* [Required work]:
Reproduce word for word, from the entries below, the line with "None, ALU.min).then_inc(decay_arg, 1)", the line with "dve.wait_ge(pv_done, 2 * t - 1 + hg)", and every line between them, and nothing more.
START Records shown
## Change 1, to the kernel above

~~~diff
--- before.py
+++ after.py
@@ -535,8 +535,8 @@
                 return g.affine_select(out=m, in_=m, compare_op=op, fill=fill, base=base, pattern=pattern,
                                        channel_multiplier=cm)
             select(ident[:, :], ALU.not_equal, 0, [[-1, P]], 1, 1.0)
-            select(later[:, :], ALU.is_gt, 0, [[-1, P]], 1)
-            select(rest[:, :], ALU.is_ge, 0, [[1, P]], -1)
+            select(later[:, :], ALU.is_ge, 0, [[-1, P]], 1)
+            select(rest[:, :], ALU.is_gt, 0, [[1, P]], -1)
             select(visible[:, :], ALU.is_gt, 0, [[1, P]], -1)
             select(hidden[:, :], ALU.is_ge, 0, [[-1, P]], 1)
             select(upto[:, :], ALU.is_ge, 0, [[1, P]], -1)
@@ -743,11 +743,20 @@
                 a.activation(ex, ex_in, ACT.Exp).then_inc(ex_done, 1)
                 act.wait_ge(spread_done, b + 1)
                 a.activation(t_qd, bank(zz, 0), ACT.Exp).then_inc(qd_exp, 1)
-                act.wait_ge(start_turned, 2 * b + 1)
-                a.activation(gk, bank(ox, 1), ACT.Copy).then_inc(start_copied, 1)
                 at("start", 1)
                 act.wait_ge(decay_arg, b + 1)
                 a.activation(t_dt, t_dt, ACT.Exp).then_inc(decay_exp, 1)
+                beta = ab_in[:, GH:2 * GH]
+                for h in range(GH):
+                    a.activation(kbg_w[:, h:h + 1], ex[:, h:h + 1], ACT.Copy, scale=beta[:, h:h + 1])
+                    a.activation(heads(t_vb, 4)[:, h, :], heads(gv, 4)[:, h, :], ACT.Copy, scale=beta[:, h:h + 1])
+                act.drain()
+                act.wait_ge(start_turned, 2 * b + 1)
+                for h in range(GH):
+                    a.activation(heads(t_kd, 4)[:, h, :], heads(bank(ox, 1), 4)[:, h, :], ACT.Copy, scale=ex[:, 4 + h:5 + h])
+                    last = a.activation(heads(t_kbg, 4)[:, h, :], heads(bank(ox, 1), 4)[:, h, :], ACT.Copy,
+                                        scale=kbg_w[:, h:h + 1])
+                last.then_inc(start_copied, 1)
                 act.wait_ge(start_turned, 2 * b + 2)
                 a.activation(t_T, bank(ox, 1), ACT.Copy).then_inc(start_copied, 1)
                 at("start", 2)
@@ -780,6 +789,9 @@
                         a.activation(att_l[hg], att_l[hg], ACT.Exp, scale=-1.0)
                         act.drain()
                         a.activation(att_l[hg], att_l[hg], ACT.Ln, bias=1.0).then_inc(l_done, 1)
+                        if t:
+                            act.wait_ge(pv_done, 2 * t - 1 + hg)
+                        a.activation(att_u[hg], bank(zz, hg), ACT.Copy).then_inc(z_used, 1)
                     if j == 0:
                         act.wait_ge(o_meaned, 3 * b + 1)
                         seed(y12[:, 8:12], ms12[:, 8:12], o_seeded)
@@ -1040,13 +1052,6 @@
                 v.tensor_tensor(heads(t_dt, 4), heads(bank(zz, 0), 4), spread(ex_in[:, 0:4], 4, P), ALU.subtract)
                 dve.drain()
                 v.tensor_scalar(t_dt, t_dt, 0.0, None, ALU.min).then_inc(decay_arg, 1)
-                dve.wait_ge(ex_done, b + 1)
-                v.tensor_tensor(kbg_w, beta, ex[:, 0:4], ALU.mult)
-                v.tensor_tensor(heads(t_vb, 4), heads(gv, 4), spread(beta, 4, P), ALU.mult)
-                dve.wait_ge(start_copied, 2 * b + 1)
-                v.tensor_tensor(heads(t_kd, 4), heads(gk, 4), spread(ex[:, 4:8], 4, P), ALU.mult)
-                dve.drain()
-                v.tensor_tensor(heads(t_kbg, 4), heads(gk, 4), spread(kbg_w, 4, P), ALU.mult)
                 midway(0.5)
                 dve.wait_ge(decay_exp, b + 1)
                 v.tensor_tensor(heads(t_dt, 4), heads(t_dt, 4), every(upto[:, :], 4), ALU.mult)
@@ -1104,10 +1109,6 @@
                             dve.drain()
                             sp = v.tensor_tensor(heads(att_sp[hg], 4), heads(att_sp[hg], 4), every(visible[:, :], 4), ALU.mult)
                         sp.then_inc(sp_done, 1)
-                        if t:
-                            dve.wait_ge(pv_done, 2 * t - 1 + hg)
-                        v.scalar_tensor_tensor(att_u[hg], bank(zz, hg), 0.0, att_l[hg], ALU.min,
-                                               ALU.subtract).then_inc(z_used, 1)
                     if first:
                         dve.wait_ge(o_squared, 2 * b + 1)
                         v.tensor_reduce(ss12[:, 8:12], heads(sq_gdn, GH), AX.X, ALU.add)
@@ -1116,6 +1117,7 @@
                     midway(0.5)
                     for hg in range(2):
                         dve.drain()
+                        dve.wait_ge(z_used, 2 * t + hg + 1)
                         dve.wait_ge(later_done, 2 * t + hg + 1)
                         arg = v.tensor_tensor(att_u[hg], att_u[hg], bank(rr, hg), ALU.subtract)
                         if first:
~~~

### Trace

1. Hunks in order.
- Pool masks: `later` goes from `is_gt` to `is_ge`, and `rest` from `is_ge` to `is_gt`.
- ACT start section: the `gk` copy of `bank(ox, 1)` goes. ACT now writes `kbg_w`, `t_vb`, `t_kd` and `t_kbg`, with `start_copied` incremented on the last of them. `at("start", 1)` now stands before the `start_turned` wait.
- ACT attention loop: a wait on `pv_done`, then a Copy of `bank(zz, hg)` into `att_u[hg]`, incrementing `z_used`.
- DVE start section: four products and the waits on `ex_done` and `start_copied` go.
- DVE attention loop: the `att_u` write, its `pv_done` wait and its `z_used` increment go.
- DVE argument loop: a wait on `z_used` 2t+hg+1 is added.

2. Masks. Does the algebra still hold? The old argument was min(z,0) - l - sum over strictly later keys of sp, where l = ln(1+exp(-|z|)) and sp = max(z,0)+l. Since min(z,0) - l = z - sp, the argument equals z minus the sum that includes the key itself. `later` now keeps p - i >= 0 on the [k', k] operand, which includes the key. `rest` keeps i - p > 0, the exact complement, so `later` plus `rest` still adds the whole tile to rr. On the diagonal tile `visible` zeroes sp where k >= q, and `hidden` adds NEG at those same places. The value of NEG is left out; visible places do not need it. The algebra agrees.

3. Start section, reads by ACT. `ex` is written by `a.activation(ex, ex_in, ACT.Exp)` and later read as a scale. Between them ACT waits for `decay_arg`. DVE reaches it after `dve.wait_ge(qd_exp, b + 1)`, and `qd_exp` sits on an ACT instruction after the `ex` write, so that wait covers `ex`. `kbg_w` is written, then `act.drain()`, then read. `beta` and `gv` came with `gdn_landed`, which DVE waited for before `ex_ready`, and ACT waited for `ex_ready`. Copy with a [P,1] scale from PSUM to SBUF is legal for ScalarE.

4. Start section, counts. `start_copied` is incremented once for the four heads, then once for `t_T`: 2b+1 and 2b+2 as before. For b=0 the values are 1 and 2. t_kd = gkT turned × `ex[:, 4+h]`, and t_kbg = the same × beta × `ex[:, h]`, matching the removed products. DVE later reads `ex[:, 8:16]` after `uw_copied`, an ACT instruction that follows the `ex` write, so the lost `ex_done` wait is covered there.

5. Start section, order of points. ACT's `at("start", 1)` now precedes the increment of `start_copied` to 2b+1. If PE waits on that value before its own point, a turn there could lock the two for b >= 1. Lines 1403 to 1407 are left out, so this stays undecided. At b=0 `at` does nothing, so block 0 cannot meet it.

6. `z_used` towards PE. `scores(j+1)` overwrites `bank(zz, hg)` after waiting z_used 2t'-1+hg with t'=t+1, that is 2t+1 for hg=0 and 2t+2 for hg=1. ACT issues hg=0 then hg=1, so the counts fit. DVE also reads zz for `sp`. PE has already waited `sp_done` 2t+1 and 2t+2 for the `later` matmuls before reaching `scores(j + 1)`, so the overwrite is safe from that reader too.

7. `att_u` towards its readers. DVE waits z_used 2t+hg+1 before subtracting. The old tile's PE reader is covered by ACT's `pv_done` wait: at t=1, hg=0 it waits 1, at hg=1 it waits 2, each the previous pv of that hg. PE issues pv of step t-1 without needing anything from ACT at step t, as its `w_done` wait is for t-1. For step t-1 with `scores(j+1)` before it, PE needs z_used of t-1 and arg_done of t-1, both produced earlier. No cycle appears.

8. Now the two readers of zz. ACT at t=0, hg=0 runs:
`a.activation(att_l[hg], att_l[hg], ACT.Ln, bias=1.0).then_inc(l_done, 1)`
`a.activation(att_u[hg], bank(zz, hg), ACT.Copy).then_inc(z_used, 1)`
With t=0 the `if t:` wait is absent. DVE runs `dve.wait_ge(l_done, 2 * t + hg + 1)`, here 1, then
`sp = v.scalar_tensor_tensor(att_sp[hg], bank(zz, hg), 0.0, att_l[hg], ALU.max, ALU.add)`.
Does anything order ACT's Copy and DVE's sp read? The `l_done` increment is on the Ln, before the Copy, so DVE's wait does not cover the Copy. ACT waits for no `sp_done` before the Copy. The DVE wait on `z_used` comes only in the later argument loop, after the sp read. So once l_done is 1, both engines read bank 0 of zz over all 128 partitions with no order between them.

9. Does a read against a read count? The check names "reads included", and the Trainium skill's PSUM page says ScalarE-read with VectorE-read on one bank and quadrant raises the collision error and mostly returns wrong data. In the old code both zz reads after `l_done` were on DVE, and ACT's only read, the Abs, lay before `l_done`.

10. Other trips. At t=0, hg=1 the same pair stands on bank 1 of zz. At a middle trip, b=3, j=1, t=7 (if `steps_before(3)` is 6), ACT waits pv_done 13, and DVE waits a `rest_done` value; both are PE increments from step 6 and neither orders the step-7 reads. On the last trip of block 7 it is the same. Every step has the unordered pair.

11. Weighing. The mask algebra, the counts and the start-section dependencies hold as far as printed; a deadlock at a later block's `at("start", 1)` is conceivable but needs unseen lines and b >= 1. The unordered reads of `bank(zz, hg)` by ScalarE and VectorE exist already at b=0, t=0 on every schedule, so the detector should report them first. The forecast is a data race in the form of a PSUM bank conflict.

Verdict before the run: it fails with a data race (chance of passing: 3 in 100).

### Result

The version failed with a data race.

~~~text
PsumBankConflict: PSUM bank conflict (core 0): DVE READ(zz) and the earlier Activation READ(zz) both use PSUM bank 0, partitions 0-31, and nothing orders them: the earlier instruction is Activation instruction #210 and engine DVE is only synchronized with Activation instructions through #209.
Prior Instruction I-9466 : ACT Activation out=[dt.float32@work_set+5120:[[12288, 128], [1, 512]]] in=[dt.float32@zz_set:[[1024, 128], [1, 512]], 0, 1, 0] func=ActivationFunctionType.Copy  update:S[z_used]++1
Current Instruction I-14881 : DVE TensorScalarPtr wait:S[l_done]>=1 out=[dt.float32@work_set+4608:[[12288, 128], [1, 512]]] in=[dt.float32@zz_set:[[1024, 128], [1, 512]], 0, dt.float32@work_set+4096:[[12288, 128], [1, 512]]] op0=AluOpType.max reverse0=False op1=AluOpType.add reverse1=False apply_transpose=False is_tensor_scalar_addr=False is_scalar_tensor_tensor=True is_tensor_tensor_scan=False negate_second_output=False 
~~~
END Records shown
START Records shown
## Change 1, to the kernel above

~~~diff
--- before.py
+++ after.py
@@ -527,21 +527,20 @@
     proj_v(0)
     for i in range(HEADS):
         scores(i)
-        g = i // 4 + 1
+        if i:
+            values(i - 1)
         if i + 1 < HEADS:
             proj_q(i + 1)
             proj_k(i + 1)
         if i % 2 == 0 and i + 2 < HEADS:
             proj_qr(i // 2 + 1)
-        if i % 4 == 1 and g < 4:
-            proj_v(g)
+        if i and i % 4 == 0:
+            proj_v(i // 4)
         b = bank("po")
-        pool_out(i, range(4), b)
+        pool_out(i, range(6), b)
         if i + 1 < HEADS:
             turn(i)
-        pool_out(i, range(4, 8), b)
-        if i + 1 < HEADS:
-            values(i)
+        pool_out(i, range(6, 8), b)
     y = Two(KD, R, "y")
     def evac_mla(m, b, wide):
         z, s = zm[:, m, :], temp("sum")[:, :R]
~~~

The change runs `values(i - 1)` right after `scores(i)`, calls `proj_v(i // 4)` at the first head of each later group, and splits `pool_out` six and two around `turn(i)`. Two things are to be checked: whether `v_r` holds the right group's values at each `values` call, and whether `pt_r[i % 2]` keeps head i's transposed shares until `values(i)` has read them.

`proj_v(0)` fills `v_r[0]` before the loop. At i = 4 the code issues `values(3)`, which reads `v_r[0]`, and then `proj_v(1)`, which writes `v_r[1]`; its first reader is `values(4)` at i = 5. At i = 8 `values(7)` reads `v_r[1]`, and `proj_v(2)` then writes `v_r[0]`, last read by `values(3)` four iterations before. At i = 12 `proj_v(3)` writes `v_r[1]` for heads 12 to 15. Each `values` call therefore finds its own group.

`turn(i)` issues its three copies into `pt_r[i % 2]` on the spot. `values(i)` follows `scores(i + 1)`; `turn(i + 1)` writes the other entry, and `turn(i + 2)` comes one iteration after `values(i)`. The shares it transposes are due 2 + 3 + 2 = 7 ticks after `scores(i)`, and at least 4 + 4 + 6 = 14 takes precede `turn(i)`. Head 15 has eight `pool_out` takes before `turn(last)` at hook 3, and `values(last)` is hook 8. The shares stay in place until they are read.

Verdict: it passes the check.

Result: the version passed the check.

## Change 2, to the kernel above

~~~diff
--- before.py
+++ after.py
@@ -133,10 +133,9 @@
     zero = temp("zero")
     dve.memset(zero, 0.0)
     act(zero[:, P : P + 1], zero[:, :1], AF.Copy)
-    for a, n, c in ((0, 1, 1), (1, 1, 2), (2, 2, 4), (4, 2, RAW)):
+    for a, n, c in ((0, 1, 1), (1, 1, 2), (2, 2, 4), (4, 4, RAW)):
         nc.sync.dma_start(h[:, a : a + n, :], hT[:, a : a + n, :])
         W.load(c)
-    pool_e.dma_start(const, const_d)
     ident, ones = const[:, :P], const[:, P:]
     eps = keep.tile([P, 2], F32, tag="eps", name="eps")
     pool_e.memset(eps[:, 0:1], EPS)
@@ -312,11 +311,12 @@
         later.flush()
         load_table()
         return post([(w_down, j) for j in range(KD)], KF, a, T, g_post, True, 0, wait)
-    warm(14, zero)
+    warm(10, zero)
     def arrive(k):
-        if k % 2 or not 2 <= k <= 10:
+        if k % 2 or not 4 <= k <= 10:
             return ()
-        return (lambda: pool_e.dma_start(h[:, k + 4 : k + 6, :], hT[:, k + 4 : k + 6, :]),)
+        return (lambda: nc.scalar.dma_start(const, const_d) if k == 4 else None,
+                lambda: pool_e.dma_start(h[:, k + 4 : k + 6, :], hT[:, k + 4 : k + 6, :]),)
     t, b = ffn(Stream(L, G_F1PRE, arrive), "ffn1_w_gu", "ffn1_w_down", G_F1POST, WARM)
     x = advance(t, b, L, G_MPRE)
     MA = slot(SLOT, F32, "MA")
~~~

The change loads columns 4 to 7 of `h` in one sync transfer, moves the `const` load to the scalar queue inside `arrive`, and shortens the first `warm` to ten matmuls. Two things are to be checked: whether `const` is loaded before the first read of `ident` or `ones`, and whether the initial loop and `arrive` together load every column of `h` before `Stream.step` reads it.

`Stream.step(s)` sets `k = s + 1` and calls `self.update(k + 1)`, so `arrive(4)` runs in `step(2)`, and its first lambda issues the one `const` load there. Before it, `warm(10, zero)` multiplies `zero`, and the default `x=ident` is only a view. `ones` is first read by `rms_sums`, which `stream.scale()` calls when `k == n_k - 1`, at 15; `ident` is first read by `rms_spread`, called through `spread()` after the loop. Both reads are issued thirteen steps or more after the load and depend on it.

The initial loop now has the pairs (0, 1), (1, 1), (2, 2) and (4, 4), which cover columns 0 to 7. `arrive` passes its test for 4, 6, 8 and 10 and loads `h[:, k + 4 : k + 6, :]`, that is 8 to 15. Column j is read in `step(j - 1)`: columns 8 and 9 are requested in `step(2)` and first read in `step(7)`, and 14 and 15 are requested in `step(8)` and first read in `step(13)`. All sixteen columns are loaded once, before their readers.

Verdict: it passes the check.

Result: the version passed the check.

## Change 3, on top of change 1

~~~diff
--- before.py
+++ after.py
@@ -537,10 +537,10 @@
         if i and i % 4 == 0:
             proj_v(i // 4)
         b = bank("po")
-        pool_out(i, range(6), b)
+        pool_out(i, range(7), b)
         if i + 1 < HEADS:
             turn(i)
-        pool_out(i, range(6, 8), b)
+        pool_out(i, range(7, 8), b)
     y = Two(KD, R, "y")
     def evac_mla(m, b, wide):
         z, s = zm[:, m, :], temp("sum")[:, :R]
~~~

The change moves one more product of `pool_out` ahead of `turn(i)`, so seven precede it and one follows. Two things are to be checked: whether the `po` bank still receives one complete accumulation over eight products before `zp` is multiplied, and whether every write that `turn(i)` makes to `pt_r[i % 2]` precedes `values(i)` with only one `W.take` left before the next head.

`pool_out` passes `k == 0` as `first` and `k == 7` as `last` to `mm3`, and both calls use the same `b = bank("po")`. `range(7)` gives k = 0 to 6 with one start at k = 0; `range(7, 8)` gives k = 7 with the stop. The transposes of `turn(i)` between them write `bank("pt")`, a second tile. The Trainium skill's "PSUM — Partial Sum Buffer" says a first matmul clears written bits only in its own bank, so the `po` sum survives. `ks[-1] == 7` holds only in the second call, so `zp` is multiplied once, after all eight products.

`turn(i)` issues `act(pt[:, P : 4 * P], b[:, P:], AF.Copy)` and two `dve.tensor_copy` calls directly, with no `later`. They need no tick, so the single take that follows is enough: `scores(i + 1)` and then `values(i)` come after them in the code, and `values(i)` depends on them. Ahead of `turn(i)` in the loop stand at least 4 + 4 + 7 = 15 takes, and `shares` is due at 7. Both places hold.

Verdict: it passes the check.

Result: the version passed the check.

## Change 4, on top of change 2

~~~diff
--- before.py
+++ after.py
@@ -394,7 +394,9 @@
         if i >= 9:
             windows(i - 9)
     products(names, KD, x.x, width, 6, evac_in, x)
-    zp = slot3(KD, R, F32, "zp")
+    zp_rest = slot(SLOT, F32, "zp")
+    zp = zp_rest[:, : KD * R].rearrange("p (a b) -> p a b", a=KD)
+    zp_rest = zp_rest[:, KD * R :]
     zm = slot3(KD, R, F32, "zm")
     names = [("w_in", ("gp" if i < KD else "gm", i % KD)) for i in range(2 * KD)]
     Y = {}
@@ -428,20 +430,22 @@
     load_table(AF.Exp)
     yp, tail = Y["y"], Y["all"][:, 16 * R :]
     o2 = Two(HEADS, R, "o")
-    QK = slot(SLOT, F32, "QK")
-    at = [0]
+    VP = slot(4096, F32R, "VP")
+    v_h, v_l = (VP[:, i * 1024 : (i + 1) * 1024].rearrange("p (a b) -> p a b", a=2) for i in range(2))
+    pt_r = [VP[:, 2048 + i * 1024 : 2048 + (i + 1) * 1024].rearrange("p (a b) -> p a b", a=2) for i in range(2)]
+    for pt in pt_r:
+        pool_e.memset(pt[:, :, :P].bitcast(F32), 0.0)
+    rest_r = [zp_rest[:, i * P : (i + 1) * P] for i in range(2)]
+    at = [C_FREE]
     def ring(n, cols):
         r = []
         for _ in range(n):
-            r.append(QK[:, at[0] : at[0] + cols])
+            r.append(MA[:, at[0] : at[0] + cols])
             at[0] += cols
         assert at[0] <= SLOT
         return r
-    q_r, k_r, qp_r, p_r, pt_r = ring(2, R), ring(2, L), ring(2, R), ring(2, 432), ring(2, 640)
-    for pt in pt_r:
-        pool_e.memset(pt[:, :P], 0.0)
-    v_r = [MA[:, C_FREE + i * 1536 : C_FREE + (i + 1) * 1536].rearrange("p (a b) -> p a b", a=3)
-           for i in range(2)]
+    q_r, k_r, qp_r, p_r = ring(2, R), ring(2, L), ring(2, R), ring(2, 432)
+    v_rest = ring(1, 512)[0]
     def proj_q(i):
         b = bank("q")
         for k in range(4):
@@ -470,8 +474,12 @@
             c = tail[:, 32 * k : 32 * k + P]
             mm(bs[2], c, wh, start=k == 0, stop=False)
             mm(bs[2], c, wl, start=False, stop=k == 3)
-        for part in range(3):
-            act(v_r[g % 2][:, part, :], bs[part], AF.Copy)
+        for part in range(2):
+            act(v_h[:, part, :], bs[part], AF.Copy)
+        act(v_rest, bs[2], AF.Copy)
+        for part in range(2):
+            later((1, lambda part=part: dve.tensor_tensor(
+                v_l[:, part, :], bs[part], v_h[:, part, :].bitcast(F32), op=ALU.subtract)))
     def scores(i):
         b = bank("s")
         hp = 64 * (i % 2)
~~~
END Records shown
START Records shown
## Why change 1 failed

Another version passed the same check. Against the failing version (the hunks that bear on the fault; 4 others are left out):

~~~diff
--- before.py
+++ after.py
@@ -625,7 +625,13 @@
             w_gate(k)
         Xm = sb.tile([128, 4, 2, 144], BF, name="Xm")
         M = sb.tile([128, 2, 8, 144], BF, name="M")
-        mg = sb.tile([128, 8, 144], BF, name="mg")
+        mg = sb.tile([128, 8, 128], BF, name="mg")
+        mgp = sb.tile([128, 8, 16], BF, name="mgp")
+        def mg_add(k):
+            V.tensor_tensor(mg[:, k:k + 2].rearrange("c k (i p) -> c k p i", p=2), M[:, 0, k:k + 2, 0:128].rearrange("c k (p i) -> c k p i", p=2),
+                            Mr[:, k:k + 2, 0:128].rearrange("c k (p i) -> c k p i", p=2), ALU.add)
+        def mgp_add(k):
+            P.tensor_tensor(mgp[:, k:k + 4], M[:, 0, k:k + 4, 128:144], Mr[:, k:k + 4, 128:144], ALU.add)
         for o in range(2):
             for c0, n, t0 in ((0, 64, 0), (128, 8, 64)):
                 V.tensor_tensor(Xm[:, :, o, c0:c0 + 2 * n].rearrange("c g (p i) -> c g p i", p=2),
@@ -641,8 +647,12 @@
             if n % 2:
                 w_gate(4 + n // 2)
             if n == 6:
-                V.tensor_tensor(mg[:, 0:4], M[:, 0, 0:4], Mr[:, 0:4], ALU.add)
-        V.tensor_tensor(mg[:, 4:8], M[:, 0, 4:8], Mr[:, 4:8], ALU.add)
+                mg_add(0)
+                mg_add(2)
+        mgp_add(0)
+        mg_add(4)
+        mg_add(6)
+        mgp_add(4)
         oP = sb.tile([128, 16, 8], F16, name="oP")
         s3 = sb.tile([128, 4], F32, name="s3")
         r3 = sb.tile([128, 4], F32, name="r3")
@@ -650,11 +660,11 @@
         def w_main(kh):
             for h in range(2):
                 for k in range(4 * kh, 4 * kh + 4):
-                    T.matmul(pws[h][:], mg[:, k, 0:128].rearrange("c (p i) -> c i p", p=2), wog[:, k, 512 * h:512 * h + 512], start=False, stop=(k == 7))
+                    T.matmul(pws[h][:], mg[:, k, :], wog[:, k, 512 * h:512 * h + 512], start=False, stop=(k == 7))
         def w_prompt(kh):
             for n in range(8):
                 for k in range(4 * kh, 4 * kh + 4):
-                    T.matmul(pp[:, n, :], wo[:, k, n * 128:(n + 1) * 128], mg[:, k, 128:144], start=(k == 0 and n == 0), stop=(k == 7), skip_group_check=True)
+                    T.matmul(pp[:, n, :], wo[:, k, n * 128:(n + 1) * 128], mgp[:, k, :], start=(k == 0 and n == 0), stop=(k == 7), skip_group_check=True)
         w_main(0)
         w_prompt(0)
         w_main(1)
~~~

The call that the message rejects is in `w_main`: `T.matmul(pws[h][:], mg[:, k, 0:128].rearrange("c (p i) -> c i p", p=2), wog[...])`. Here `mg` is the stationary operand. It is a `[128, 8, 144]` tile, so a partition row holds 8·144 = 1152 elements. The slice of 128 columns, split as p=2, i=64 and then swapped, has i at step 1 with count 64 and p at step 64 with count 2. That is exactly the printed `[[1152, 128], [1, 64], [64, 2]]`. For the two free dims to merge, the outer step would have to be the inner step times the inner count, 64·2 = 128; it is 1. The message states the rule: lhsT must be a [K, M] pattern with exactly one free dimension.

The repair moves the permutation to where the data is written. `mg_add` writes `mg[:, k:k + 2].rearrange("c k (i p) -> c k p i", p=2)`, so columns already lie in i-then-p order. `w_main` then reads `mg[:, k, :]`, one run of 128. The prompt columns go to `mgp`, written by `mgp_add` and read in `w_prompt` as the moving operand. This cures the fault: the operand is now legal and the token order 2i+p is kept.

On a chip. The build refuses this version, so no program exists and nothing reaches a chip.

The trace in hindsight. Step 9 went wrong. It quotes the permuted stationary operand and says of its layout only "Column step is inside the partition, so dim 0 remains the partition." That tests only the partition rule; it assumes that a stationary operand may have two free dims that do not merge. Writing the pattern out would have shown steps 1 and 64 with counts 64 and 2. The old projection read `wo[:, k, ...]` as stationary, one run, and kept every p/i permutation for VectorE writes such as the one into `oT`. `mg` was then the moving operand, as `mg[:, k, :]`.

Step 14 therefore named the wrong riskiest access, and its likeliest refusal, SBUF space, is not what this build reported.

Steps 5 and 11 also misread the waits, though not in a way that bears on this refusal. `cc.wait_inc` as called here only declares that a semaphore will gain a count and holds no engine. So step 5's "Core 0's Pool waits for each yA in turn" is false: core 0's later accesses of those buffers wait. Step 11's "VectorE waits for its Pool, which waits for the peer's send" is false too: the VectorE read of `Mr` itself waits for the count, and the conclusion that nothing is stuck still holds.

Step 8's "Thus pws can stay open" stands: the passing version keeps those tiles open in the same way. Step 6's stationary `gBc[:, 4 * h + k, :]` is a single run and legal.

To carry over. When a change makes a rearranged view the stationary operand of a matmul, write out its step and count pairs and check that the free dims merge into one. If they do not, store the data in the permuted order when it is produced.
END Records shown
* [Response to this exercise]:
                 v.tensor_scalar(t_dt, t_dt, 0.0, None, ALU.min).then_inc(decay_arg, 1)
-                dve.wait_ge(ex_done, b + 1)
-                v.tensor_tensor(kbg_w, beta, ex[:, 0:4], ALU.mult)
-                v.tensor_tensor(heads(t_vb, 4), heads(gv, 4), spread(beta, 4, P), ALU.mult)
-                dve.wait_ge(start_copied, 2 * b + 1)
-                v.tensor_tensor(heads(t_kd, 4), heads(gk, 4), spread(ex[:, 4:8], 4, P), ALU.mult)
-                dve.drain()
-                v.tensor_tensor(heads(t_kbg, 4), heads(gk, 4), spread(kbg_w, 4, P), ALU.mult)
                 midway(0.5)
                 dve.wait_ge(decay_exp, b + 1)
                 v.tensor_tensor(heads(t_dt, 4), heads(t_dt, 4), every(upto[:, :], 4), ALU.mult)
@@ -1104,10 +1109,6 @@
                             dve.drain()
                             sp = v.tensor_tensor(heads(att_sp[hg], 4), heads(att_sp[hg], 4), every(visible[:, :], 4), ALU.mult)
                         sp.then_inc(sp_done, 1)
-                        if t:
-                            dve.wait_ge(pv_done, 2 * t - 1 + hg)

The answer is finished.